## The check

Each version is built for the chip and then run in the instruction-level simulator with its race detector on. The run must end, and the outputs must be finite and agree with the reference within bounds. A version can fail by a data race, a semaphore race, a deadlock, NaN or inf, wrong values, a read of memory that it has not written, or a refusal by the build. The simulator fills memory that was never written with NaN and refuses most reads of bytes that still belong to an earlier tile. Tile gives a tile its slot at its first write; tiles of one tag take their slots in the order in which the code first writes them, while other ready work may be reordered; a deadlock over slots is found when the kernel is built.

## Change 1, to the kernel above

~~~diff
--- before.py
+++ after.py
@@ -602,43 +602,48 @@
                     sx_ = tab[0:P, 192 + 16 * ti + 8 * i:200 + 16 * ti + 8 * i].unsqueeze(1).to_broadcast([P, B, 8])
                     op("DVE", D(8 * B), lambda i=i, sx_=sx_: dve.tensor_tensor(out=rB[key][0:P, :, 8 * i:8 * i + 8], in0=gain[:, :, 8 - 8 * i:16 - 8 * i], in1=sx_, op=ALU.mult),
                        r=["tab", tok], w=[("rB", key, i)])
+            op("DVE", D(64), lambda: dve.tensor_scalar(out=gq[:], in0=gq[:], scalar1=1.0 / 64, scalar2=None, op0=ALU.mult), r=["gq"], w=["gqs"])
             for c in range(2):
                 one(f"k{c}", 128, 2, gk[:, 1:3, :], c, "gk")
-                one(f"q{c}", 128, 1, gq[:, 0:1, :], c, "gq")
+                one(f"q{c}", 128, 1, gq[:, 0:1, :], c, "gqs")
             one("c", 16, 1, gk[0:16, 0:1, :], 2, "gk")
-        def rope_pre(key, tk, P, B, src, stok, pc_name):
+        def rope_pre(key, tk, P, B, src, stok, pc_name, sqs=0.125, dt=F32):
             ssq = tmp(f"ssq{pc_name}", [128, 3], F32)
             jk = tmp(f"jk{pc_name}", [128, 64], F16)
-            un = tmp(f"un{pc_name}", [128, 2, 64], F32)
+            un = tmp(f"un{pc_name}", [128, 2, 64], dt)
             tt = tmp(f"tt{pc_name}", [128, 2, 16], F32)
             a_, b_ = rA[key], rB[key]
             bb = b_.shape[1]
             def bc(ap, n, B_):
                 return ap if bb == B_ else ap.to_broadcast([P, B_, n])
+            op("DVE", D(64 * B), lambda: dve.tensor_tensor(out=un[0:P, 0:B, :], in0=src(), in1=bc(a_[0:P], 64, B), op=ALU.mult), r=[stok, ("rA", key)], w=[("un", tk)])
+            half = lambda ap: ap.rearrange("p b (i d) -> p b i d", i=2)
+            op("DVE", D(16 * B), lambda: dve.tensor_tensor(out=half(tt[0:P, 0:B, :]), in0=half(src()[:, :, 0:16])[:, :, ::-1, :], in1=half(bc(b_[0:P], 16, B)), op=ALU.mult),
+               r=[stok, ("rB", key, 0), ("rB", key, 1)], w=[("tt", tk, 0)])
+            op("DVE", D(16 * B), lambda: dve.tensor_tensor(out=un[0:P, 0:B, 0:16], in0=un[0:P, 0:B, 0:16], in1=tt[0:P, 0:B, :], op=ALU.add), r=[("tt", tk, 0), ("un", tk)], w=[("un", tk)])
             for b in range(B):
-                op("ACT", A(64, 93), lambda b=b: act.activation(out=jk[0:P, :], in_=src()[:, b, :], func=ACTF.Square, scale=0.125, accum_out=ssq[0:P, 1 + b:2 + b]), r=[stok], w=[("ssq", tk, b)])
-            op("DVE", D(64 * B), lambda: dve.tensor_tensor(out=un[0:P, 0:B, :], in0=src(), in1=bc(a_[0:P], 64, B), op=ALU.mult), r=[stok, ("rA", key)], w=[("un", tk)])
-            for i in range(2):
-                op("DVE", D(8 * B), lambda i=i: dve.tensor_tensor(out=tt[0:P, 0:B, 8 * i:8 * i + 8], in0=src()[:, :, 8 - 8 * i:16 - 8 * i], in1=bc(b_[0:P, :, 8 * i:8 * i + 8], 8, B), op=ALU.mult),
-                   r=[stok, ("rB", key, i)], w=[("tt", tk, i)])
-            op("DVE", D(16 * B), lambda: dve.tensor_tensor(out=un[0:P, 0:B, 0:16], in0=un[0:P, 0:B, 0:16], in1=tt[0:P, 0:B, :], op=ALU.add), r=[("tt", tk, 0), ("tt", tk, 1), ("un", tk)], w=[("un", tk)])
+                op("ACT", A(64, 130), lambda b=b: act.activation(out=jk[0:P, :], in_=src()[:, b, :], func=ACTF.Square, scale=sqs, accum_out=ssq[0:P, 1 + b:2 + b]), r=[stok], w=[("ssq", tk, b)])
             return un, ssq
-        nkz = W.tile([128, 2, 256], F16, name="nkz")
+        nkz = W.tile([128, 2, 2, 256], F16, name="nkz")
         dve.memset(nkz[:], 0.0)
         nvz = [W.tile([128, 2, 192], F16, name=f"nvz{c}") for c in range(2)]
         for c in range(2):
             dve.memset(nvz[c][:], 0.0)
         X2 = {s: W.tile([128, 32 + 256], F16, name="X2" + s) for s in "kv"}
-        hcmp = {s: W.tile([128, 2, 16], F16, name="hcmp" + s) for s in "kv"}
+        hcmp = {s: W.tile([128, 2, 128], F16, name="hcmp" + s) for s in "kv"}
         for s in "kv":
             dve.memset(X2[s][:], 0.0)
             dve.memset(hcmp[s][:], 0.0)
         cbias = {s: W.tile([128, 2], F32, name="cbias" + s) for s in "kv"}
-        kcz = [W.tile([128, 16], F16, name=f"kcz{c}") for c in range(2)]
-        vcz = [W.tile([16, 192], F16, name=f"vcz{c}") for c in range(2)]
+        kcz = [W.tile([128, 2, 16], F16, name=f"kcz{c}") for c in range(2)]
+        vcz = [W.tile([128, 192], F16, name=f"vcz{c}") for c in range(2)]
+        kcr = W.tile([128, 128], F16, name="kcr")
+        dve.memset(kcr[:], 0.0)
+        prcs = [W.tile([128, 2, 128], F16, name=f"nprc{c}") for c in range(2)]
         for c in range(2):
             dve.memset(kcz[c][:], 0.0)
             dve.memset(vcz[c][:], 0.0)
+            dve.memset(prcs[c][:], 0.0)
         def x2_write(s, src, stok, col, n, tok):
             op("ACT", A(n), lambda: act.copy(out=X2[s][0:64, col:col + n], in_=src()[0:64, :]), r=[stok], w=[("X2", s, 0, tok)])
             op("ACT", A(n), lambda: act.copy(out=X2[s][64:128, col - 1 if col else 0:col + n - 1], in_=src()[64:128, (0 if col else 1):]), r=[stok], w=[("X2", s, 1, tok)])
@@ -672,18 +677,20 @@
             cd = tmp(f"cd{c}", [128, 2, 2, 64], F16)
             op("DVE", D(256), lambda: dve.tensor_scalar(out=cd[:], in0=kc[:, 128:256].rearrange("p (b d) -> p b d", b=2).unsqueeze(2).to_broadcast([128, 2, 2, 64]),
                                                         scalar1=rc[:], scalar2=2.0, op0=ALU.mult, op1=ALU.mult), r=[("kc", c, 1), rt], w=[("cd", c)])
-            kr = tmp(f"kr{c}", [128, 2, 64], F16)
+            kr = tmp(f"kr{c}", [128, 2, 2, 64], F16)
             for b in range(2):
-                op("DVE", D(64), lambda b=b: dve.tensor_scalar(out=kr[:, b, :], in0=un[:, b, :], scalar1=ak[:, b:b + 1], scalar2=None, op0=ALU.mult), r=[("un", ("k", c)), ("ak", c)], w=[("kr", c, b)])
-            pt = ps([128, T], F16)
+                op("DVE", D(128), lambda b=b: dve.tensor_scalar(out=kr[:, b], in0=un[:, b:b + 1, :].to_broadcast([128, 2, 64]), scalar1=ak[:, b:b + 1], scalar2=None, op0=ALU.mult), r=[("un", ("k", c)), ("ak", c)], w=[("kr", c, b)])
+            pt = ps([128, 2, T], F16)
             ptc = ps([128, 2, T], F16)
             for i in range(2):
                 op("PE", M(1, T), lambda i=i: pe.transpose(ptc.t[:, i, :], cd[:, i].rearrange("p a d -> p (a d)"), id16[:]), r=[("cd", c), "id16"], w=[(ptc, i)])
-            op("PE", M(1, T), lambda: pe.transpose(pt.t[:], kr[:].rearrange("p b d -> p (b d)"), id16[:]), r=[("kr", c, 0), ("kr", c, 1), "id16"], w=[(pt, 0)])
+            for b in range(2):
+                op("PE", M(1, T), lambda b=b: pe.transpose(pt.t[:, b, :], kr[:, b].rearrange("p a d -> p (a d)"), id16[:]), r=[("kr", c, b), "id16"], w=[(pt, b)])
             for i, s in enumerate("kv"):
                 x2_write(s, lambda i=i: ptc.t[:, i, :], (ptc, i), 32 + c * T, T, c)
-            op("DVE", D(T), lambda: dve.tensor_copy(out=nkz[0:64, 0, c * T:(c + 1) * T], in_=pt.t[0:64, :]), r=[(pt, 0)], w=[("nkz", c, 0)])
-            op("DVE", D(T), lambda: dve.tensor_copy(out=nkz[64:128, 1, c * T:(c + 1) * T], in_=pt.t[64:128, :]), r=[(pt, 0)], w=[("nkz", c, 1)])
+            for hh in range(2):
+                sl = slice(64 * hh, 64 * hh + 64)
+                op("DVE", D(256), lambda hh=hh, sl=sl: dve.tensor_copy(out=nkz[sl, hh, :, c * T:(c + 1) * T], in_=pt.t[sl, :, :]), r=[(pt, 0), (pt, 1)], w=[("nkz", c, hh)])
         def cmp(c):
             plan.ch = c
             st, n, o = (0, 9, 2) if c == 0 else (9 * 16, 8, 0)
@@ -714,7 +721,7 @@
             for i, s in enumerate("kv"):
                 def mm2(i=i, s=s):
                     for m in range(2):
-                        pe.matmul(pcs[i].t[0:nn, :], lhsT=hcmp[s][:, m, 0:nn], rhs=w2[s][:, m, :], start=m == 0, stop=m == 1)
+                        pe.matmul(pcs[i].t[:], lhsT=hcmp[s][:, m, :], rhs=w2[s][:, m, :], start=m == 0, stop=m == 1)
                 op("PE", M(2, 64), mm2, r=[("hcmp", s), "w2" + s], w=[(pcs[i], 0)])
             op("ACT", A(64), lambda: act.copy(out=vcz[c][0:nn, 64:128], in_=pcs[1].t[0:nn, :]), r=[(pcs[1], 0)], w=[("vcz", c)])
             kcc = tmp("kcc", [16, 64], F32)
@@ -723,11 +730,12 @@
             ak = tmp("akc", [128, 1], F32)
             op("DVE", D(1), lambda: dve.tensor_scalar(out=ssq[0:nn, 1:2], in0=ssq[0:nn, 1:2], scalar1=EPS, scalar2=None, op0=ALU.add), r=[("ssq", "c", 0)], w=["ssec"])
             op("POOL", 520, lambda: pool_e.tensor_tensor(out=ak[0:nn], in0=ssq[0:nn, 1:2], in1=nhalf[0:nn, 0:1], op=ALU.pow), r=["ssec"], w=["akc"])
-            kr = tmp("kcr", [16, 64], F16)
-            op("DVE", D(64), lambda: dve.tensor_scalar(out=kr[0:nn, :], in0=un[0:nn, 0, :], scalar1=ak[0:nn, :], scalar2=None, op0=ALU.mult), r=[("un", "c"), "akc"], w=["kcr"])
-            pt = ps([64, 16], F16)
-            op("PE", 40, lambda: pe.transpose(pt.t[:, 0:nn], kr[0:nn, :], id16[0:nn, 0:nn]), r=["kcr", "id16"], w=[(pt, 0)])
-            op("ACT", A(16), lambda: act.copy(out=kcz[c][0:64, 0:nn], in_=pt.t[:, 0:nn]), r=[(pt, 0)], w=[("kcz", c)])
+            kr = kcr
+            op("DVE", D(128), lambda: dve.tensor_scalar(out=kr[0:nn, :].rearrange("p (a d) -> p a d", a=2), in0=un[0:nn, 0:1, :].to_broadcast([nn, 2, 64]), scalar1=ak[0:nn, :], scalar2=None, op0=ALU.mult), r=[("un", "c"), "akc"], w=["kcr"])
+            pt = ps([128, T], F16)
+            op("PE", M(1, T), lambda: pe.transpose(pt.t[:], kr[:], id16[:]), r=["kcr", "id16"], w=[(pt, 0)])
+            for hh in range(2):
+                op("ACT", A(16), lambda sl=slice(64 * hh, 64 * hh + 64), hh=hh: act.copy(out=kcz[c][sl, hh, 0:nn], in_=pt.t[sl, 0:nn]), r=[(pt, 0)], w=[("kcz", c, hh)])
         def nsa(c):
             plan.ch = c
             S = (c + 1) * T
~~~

----

§ Problem statement: Look above for the line holding "-714,7 +721,7 @@". Print it and every line after it, exactly, through the line holding "[16, 64], F16)".

§ Response for this exercise:
@@ -714,7 +721,7 @@
             for i, s in enumerate("kv"):
                 def mm2(i=i, s=s):
                     for m in range(2):
-                        pe.matmul(pcs[i].t[0:nn, :], lhsT=hcmp[s][:, m, 0:nn], rhs=w2[s][:, m, :], start=m == 0, stop=m == 1)
+                        pe.matmul(pcs[i].t[:], lhsT=hcmp[s][:, m, :], rhs=w2[s][:, m, :], start=m == 0, stop=m == 1)
                 op("PE", M(2, 64), mm2, r=[("hcmp", s), "w2" + s], w=[(pcs[i], 0)])
             op("ACT", A(64), lambda: act.copy(out=vcz[c][0:nn, 64:128], in_=pcs[1].t[0:nn, :]), r=[(pcs[1], 0)], w=[("vcz", c)])
             kcc = tmp("kcc", [16, 64], F32)
@@ -723,11 +730,12 @@
             ak = tmp("akc", [128, 1], F32)
             op("DVE", D(1), lambda: dve.tensor_scalar(out=ssq[0:nn, 1:2], in0=ssq[0:nn, 1:2], scalar1=EPS, scalar2=None, op0=ALU.add), r=[("ssq", "c", 0)], w=["ssec"])
             op("POOL", 520, lambda: pool_e.tensor_tensor(out=ak[0:nn], in0=ssq[0:nn, 1:2], in1=nhalf[0:nn, 0:1], op=ALU.pow), r=["ssec"], w=["akc"])
-            kr = tmp("kcr", [16, 64], F16)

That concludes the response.